→ **RECORDS FOR THE EXERCISE**:
• • •
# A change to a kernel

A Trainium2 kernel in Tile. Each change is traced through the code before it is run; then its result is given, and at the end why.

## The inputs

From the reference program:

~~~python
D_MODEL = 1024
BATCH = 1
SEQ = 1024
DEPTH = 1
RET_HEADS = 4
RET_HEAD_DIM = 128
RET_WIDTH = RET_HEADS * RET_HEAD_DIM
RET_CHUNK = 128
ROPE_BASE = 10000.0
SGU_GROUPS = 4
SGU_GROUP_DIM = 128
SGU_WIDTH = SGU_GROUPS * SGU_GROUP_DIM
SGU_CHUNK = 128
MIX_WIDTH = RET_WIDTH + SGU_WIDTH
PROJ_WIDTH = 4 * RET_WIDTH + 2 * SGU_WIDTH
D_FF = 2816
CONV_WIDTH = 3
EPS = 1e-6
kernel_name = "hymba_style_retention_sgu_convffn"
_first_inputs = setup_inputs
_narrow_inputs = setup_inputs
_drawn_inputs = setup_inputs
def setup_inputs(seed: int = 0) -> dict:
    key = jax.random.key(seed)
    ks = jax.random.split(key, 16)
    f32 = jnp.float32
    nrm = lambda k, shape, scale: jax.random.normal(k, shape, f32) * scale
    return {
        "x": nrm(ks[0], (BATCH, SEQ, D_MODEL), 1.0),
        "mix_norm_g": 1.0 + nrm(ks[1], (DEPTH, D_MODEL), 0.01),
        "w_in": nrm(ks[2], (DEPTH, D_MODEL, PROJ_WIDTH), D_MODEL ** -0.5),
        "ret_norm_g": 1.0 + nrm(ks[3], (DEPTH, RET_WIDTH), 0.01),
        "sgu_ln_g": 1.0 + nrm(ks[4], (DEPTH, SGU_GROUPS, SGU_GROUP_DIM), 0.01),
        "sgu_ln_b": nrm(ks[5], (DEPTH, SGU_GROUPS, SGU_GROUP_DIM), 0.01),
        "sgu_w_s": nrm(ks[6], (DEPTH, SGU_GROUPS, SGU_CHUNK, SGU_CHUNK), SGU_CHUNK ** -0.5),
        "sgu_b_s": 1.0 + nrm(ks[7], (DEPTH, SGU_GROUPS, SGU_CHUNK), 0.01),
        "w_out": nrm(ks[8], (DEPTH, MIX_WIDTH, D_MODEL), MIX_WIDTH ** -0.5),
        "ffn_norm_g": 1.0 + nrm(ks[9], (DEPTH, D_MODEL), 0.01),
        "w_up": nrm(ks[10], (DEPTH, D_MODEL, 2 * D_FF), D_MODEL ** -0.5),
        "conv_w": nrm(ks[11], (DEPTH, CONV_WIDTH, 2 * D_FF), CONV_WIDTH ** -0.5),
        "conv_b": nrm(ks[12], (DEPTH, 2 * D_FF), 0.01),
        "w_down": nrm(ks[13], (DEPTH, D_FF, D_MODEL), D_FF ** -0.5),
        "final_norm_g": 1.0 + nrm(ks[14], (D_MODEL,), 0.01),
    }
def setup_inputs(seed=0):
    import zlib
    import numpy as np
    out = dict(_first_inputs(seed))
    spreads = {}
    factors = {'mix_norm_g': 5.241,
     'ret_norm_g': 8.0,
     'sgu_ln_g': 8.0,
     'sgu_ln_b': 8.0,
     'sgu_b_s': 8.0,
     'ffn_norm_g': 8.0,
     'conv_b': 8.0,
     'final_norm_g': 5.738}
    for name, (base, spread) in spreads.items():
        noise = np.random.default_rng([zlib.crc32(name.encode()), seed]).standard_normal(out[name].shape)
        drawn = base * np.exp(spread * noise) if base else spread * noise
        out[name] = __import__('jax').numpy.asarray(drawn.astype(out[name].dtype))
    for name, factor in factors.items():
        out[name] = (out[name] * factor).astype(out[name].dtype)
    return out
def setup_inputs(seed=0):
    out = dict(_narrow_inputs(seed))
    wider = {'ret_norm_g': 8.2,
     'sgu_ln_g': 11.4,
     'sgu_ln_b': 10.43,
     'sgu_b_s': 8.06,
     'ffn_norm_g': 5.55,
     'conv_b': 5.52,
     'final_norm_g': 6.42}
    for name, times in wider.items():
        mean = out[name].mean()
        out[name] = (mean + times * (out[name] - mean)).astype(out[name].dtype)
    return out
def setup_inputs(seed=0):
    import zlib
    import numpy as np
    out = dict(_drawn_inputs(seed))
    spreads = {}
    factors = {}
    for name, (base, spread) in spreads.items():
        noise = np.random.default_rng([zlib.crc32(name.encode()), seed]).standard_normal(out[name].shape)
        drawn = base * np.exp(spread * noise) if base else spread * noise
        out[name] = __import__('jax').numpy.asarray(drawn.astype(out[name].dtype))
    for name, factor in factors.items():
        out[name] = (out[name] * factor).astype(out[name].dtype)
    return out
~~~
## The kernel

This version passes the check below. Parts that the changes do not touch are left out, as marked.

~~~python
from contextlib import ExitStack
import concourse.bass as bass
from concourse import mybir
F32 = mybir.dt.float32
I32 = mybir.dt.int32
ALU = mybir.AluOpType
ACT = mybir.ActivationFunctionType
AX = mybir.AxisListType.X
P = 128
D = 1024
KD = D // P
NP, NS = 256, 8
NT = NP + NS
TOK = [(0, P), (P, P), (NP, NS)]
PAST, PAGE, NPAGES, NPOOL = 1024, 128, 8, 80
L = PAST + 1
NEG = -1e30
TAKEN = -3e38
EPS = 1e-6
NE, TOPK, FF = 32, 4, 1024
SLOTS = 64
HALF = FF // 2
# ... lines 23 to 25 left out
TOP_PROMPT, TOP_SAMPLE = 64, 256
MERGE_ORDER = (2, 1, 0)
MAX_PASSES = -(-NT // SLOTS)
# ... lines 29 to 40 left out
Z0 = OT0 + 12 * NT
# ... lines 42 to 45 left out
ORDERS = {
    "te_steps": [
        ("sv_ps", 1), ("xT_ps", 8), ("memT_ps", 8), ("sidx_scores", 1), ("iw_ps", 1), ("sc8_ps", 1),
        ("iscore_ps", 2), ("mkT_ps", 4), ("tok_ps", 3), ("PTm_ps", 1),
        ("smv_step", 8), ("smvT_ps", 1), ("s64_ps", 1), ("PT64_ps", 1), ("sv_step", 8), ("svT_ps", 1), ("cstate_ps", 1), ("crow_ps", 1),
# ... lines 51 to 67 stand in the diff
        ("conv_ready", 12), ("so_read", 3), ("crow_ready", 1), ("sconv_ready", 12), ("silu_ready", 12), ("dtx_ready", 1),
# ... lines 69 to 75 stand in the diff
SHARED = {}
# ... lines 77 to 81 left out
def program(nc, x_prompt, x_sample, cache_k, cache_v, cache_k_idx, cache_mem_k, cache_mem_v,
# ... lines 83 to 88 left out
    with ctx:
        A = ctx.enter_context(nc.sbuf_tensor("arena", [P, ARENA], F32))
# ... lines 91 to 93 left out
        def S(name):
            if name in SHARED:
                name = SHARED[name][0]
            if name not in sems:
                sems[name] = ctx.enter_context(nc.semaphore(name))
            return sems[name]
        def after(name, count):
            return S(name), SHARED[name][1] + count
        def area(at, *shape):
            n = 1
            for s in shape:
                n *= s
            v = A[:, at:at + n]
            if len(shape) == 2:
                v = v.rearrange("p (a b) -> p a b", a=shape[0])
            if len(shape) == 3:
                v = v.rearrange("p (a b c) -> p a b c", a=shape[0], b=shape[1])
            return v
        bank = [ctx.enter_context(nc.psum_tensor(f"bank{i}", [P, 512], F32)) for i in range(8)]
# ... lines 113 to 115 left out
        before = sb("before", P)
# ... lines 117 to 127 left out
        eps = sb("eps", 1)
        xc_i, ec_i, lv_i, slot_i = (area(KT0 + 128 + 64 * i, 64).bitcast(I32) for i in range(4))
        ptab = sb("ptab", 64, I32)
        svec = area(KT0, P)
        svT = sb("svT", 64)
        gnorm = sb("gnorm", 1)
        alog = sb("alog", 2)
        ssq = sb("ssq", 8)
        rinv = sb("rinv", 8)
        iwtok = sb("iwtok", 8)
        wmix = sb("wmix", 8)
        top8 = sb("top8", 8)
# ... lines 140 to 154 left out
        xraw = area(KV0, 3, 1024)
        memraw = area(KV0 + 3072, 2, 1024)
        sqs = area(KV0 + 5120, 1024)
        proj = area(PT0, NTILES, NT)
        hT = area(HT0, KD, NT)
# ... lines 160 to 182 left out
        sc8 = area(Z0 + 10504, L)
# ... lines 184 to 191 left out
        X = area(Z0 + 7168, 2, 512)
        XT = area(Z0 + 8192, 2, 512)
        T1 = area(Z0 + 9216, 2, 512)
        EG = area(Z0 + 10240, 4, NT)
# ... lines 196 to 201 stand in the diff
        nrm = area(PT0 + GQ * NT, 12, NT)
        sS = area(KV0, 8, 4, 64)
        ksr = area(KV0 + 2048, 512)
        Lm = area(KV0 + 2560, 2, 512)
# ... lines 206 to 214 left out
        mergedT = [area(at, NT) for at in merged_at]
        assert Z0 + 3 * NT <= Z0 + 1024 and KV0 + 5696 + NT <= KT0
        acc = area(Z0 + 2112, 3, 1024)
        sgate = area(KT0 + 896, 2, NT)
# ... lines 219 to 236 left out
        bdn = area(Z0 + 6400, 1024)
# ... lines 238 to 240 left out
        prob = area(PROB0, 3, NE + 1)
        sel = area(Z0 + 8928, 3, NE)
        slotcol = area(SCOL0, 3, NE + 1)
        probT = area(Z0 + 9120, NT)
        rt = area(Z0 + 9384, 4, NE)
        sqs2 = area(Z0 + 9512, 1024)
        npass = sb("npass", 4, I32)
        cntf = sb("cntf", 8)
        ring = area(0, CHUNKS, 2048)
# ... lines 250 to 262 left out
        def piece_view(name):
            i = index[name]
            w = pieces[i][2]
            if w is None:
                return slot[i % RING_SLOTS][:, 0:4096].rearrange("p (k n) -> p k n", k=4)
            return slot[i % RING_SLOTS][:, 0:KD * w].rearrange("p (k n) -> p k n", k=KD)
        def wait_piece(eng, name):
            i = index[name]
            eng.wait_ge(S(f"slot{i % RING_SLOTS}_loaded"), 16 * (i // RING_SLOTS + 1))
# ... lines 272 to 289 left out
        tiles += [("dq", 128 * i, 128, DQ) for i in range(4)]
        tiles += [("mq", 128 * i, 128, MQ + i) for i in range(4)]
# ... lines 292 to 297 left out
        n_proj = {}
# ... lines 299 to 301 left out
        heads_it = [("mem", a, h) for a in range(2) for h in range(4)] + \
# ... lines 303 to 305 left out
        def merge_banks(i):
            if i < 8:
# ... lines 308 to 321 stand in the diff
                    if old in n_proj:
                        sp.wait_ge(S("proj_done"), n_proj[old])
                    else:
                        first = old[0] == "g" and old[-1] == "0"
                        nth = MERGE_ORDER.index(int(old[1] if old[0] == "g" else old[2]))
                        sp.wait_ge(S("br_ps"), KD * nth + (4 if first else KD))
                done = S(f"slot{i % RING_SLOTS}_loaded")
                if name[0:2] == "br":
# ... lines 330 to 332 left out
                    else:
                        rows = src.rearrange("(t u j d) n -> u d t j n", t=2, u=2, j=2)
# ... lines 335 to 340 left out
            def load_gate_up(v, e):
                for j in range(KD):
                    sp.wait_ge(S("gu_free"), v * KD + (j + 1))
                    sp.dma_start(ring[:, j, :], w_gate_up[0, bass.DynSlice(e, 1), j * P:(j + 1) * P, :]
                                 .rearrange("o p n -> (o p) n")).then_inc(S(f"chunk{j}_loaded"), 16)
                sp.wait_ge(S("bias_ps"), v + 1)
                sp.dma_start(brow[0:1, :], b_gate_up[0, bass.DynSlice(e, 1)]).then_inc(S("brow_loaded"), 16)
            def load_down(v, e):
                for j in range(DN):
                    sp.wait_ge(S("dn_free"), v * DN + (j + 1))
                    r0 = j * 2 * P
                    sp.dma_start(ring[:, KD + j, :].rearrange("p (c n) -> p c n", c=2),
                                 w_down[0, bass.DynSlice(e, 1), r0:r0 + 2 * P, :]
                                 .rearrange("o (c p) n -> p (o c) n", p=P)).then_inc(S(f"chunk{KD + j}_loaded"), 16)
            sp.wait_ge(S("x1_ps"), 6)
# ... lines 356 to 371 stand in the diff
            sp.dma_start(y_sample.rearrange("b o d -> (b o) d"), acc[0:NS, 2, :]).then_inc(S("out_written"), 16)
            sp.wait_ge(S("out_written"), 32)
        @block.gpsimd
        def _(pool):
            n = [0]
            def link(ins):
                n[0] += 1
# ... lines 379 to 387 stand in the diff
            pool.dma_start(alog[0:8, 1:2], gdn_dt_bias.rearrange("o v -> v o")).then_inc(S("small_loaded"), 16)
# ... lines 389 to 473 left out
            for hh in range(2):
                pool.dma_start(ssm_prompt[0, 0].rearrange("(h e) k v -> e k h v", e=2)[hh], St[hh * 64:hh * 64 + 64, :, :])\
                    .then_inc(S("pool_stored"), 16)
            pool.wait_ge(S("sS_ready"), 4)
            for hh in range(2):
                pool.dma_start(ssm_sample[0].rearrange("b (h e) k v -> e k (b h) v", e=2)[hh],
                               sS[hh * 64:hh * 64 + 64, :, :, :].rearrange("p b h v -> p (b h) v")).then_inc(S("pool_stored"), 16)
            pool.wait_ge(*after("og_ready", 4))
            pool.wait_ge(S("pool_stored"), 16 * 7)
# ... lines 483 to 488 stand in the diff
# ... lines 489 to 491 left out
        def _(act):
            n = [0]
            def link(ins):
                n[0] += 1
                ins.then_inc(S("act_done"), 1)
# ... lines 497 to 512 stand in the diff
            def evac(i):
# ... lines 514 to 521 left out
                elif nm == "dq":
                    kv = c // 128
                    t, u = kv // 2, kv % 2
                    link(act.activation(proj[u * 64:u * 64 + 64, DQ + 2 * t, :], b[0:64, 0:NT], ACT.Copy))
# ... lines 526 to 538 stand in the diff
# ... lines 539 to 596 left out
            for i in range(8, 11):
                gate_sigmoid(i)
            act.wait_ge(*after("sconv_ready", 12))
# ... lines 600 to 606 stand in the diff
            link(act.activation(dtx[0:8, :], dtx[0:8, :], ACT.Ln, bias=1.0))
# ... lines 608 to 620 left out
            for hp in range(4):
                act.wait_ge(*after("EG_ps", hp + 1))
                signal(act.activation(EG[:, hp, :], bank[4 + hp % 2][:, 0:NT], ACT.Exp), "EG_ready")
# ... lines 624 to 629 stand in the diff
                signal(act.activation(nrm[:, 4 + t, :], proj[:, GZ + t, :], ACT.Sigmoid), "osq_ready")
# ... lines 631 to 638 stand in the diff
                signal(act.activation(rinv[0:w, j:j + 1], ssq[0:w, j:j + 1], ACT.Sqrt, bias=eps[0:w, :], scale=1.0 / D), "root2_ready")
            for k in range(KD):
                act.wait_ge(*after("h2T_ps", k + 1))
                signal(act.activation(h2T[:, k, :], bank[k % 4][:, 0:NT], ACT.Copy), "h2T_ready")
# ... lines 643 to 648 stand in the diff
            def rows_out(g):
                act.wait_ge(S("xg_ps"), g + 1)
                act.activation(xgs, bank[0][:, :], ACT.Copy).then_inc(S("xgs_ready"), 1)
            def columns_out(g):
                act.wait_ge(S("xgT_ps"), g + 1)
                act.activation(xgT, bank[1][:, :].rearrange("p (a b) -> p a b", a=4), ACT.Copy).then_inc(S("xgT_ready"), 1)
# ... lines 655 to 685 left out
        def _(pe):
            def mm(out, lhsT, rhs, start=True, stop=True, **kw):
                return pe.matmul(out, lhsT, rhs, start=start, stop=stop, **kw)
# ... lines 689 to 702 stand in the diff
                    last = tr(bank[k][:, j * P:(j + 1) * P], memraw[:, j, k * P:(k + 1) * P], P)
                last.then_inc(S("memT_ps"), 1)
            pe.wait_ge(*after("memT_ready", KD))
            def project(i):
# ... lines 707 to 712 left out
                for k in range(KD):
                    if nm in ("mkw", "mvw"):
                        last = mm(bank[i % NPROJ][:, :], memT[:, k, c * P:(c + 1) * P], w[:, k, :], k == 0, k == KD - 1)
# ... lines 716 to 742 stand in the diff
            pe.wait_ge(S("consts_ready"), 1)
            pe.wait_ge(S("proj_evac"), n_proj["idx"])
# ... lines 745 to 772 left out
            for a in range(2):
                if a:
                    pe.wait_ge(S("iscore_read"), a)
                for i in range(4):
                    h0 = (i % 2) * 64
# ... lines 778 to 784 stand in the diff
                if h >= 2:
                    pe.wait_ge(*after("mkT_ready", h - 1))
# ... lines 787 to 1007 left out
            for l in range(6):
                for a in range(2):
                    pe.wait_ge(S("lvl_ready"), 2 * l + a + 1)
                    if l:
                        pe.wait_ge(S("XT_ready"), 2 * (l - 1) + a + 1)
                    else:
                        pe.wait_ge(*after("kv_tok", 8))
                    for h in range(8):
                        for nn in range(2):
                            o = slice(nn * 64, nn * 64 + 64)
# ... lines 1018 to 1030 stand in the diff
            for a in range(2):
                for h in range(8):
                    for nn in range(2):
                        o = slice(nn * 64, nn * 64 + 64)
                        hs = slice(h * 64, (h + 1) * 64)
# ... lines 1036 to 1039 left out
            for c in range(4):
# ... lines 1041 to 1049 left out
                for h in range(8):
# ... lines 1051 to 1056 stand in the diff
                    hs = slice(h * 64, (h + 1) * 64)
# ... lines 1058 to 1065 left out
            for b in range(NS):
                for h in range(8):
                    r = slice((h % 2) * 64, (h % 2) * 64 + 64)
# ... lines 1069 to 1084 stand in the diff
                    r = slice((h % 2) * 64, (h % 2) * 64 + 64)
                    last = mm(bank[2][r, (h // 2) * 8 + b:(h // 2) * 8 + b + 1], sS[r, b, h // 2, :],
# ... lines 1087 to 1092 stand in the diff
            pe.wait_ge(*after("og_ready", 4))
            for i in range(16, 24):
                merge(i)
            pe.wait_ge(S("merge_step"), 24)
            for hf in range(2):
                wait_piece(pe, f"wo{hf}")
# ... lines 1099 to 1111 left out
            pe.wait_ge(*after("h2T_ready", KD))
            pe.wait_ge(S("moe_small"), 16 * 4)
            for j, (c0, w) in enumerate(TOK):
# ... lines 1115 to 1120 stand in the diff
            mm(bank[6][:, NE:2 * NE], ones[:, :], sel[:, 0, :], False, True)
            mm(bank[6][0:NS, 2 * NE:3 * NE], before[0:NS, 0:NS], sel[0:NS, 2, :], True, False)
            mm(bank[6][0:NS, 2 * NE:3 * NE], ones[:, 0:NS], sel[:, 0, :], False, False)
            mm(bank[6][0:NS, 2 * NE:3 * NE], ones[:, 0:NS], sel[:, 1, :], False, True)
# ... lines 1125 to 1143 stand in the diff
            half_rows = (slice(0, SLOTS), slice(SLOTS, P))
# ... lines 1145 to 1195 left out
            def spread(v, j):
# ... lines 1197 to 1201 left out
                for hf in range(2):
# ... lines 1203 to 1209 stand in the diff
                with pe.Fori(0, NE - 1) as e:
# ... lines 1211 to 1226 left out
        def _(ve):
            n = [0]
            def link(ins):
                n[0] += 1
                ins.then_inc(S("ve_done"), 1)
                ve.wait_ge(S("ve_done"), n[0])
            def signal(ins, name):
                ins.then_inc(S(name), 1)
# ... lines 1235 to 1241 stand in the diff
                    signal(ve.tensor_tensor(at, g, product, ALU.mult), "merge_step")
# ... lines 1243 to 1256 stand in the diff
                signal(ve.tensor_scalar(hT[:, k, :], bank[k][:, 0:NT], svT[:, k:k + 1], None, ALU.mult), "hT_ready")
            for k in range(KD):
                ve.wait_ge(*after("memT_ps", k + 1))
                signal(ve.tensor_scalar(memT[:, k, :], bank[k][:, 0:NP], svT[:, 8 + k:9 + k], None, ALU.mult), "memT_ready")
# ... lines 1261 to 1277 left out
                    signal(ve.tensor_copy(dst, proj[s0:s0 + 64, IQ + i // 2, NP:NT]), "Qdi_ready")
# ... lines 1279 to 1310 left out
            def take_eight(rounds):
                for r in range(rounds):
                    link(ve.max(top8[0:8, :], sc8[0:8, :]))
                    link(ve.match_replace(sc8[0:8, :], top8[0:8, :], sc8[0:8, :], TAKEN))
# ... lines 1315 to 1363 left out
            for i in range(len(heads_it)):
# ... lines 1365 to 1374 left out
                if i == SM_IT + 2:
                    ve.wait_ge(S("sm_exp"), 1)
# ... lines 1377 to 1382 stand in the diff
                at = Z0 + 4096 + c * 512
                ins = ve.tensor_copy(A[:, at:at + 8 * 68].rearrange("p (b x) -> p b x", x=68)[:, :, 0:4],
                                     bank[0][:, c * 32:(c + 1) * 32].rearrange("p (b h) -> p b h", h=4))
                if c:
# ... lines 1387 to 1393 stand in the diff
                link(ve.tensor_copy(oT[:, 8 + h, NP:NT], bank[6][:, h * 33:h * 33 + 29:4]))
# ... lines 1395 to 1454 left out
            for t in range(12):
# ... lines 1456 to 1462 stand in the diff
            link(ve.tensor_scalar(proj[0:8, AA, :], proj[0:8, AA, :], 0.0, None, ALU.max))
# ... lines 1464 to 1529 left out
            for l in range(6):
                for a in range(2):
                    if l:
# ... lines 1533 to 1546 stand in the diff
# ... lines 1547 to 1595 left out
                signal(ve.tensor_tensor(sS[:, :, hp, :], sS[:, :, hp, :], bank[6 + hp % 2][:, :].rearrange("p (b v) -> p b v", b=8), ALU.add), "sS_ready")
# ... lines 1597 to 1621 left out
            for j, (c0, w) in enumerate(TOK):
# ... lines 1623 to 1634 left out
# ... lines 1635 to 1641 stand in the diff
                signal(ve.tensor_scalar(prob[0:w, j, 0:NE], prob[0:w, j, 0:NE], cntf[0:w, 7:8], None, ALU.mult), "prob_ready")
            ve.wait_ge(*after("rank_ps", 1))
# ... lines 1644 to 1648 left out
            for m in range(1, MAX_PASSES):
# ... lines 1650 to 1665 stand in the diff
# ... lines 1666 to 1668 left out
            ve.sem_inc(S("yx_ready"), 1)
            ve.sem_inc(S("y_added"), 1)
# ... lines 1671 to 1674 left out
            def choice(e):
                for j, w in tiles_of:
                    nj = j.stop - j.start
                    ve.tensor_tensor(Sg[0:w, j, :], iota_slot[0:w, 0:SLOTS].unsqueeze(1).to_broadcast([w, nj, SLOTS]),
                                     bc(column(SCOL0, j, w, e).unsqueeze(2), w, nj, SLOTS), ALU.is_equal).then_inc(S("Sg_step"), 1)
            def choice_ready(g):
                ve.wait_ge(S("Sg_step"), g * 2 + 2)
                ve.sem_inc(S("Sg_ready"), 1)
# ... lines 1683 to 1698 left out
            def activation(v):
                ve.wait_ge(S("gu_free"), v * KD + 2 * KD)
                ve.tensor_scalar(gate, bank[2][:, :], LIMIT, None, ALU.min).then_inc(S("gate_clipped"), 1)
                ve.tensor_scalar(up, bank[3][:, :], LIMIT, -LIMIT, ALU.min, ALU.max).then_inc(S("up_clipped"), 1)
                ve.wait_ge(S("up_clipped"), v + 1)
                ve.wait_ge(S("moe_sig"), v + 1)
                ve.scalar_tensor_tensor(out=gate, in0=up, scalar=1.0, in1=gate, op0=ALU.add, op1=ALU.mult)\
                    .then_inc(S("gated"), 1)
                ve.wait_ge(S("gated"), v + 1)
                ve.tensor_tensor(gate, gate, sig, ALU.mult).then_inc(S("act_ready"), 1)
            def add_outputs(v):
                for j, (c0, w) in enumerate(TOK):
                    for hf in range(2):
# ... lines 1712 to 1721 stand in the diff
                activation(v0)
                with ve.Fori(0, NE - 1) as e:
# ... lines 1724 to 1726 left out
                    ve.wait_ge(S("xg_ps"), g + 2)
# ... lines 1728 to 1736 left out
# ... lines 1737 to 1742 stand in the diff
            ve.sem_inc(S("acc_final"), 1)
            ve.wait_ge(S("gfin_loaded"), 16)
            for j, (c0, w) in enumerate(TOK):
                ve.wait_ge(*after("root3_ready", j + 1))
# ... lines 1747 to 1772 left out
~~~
• • •
→ **WHAT IS EXPECTED**: Repeat the entries verbatim through the line with "D_MODEL, PROJ_WIDTH), D_MODEL".

→ **WRITTEN REPLY**:
# A change to a kernel

A Trainium2 kernel in Tile. Each change is traced through the code before it is run; then its result is given, and at the end why.

## The inputs

From the reference program:

~~~python
D_MODEL = 1024
BATCH = 1
SEQ = 1024
DEPTH = 1
RET_HEADS = 4
RET_HEAD_DIM = 128
RET_WIDTH = RET_HEADS * RET_HEAD_DIM
RET_CHUNK = 128
ROPE_BASE = 10000.0
SGU_GROUPS = 4
SGU_GROUP_DIM = 128
SGU_WIDTH = SGU_GROUPS * SGU_GROUP_DIM
SGU_CHUNK = 128
MIX_WIDTH = RET_WIDTH + SGU_WIDTH
PROJ_WIDTH = 4 * RET_WIDTH + 2 * SGU_WIDTH
D_FF = 2816
CONV_WIDTH = 3
EPS = 1e-6
kernel_name = "hymba_style_retention_sgu_convffn"
_first_inputs = setup_inputs
_narrow_inputs = setup_inputs
_drawn_inputs = setup_inputs
def setup_inputs(seed: int = 0) -> dict:
    key = jax.random.key(seed)
    ks = jax.random.split(key, 16)
    f32 = jnp.float32
    nrm = lambda k, shape, scale: jax.random.normal(k, shape, f32) * scale
    return {
        "x": nrm(ks[0], (BATCH, SEQ, D_MODEL), 1.0),
        "mix_norm_g": 1.0 + nrm(ks[1], (DEPTH, D_MODEL), 0.01),
        "w_in": nrm(ks[2], (DEPTH, D_MODEL, PROJ_WIDTH), D_MODEL ** -0.5),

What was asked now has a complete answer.